What to produce:
In the entries below, which lines run from the one containing "2n instead of" to the one containing "instead of n+1."? Copy exactly those lines, ends included, and no others.

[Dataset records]
Start of Block

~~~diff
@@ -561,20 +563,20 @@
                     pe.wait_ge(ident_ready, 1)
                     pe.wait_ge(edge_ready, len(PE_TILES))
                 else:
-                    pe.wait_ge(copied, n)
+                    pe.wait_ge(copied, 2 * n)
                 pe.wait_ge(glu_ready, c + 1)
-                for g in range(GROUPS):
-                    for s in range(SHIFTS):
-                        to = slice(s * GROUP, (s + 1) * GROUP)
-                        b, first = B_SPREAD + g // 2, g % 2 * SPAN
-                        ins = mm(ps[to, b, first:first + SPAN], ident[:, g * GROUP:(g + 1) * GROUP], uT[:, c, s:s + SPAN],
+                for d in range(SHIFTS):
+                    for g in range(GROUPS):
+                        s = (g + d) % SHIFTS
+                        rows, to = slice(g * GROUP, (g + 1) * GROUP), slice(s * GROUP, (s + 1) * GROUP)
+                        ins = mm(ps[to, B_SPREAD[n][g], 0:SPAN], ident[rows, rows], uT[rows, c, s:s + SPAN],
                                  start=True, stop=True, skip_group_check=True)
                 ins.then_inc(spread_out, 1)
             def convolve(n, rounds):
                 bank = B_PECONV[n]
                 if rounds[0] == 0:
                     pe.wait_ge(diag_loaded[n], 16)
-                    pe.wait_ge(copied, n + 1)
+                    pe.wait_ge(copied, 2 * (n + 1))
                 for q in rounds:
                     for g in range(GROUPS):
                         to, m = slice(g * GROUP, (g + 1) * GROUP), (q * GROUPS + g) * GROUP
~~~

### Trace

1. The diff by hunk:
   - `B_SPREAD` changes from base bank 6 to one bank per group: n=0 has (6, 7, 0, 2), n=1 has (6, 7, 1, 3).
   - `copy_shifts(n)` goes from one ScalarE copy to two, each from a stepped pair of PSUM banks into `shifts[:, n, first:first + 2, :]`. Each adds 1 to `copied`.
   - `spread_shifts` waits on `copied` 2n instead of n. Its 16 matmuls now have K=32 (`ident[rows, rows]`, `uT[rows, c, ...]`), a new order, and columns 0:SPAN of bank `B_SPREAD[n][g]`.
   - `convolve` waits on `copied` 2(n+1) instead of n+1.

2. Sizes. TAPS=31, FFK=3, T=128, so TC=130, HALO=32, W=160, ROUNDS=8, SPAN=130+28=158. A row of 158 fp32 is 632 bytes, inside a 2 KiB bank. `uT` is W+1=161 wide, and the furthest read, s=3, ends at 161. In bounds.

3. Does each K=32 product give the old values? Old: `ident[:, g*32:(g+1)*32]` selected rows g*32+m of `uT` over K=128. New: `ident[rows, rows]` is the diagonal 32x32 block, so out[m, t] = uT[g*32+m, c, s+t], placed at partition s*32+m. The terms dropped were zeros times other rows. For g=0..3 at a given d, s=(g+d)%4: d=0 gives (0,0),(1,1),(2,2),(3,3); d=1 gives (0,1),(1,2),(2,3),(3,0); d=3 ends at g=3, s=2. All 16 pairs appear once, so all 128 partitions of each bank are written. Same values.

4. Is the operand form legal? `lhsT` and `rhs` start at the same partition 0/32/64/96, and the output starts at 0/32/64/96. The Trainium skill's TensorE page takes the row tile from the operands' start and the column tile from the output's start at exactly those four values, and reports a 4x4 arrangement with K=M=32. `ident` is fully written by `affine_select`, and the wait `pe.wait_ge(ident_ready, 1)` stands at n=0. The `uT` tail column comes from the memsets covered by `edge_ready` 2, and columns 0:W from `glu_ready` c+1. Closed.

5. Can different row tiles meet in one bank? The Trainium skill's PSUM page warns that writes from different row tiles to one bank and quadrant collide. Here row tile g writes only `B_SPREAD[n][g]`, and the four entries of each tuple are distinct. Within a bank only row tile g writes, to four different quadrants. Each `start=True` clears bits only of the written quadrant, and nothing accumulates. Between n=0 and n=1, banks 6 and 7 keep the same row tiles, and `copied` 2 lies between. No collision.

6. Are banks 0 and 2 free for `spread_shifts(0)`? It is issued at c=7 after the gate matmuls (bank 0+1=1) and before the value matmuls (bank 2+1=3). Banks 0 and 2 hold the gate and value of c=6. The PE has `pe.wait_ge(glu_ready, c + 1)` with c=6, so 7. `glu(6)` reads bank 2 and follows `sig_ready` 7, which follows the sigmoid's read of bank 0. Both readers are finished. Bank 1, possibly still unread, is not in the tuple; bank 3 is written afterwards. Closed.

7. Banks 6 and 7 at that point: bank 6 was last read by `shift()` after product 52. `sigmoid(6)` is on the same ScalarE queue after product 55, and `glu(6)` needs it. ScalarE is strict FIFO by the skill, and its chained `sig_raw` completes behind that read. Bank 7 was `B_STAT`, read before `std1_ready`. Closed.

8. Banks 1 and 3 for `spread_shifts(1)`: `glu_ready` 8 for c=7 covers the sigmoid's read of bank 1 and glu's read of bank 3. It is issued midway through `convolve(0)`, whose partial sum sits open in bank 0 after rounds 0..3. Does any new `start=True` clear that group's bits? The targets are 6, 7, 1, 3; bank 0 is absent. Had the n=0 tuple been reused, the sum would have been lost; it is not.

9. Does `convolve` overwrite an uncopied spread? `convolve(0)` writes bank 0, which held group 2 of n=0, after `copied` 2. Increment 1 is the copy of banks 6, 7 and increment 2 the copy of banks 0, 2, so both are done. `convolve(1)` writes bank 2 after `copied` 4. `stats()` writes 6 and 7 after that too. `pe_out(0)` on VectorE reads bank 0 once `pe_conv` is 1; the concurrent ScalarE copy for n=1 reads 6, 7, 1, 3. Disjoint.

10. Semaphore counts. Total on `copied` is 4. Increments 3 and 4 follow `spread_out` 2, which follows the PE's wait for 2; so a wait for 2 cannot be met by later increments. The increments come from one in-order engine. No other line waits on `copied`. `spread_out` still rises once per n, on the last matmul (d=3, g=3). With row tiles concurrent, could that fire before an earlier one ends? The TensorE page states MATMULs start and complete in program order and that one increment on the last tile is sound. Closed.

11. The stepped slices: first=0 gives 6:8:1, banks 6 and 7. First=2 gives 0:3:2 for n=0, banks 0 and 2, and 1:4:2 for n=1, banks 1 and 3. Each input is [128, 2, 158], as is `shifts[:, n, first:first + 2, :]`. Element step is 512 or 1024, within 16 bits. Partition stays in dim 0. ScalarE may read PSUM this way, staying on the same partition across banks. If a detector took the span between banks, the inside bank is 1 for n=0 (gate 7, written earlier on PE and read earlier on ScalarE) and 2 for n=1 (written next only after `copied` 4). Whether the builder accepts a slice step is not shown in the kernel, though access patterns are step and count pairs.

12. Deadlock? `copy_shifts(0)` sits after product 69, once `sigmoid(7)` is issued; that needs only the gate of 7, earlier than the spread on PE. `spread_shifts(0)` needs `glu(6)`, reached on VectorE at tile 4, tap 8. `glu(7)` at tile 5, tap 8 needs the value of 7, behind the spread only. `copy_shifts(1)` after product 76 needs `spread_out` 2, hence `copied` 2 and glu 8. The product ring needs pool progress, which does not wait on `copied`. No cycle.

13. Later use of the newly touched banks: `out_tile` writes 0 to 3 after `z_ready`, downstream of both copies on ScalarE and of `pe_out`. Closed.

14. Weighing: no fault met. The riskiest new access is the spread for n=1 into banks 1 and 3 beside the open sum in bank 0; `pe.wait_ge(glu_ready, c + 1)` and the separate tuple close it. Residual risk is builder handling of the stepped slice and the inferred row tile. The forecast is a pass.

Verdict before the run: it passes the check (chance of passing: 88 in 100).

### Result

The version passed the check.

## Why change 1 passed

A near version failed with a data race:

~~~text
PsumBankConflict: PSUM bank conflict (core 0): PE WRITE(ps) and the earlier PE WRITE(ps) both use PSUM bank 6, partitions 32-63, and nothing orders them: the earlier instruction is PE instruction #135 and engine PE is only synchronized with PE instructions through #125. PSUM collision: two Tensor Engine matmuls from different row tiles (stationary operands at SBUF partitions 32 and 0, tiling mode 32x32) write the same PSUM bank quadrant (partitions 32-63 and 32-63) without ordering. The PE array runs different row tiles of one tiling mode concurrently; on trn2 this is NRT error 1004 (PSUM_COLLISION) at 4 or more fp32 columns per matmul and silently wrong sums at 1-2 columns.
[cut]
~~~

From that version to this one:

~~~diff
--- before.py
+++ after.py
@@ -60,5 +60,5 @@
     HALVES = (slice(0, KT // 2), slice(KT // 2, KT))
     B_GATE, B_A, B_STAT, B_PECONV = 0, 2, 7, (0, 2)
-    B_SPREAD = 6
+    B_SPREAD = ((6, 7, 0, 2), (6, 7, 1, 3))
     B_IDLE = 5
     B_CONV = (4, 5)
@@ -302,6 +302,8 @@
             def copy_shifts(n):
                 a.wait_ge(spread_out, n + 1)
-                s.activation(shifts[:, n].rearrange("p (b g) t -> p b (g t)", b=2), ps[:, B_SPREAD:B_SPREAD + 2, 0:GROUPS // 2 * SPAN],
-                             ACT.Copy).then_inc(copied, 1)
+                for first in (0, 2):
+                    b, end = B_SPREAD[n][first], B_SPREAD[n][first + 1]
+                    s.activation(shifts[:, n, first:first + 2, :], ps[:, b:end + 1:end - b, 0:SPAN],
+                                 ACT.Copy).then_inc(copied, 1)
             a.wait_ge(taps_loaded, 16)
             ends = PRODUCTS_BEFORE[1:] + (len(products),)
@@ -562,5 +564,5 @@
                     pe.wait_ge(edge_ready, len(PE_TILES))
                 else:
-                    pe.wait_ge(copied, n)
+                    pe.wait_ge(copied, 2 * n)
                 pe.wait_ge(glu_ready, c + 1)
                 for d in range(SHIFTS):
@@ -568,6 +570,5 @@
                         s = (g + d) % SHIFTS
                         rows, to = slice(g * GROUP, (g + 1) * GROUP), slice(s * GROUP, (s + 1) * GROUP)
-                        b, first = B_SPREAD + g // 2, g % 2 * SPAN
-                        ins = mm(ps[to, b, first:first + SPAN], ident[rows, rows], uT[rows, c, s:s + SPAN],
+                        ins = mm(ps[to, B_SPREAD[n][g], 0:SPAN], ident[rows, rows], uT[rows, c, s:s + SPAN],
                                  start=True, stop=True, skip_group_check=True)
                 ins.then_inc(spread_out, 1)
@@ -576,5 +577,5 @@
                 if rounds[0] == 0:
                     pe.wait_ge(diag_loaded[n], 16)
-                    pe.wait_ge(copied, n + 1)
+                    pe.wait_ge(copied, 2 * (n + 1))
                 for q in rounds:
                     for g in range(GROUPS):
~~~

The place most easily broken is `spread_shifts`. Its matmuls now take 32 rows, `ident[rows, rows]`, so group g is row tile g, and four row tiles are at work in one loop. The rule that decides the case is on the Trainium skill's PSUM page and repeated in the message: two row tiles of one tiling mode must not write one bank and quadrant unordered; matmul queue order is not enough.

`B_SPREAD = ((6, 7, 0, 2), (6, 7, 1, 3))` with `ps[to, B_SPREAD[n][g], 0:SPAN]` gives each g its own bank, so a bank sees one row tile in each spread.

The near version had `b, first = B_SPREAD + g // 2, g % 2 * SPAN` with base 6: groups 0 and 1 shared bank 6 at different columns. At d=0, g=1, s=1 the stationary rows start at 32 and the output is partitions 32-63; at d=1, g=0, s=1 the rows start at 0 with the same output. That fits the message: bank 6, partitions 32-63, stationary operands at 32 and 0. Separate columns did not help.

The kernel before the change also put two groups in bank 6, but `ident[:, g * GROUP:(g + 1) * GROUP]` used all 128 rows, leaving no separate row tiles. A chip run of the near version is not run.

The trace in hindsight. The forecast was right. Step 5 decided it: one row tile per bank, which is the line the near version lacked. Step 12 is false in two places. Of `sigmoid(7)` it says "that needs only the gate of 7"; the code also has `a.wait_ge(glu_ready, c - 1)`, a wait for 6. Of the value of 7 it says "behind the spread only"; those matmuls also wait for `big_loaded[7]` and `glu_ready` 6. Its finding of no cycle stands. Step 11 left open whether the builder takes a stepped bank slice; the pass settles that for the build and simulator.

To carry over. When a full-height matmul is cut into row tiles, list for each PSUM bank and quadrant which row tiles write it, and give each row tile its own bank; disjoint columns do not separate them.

End of Block

Solution below:
   - `spread_shifts` waits on `copied` 2n instead of n. Its 16 matmuls now have K=32 (`ident[rows, rows]`, `uT[rows, c, ...]`), a new order, and columns 0:SPAN of bank `B_SPREAD[n][g]`.
   - `convolve` waits on `copied` 2(n+1) instead of n+1.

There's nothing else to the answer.